##### TASK INPUTS #####

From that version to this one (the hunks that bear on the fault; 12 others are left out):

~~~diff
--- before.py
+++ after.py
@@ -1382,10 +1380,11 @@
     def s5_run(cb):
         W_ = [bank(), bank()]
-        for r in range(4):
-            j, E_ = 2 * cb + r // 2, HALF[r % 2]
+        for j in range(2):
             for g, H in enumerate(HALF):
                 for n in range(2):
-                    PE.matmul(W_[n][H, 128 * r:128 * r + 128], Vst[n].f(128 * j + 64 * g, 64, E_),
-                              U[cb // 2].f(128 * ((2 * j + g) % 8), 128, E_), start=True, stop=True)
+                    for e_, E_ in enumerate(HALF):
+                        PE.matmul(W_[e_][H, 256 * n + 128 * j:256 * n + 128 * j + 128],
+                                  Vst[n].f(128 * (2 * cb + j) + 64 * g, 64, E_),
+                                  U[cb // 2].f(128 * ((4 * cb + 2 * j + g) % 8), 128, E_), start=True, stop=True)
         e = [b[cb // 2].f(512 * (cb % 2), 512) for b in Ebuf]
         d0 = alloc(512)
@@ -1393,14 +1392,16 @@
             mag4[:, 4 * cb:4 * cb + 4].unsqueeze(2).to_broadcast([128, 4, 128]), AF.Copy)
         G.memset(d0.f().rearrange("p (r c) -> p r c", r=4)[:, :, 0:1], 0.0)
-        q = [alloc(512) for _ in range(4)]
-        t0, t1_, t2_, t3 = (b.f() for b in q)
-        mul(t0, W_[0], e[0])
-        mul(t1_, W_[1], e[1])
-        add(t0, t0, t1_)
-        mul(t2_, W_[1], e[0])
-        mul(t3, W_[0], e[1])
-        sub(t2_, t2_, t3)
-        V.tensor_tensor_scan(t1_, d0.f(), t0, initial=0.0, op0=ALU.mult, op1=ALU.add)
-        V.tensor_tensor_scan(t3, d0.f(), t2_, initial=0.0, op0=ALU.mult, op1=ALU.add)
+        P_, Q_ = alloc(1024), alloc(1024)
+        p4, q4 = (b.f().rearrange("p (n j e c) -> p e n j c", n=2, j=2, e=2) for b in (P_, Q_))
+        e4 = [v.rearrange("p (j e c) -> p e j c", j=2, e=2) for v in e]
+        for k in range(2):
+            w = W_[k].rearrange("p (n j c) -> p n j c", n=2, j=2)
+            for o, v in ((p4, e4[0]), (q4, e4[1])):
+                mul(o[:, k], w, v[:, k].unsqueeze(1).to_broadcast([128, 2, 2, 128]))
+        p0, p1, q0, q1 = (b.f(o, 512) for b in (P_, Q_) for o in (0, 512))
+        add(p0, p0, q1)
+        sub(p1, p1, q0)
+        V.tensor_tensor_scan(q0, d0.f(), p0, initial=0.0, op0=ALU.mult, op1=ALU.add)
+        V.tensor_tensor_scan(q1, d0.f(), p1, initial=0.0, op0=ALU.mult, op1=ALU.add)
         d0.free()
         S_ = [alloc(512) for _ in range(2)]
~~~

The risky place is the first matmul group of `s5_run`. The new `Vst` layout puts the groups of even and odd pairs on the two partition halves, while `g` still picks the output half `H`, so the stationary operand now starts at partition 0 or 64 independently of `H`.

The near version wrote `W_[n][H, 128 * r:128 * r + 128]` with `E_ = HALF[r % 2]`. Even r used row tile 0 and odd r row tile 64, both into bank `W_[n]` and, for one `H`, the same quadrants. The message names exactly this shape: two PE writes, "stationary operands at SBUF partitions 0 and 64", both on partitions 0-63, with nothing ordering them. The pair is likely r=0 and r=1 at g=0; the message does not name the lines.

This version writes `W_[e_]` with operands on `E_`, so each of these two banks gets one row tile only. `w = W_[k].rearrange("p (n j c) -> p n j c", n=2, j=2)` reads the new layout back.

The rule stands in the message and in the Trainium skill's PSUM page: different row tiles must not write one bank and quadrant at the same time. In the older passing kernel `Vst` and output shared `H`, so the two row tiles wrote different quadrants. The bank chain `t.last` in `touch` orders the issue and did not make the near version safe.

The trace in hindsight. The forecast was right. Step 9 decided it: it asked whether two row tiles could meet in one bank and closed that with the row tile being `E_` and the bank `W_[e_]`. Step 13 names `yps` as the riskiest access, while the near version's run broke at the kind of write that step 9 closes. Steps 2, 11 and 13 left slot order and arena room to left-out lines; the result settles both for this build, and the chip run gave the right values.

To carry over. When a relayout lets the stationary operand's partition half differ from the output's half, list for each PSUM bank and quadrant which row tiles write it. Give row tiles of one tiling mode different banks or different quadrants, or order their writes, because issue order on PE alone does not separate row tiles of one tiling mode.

#####

Across all lines above, count those with the string "True". Only the number is wanted.

2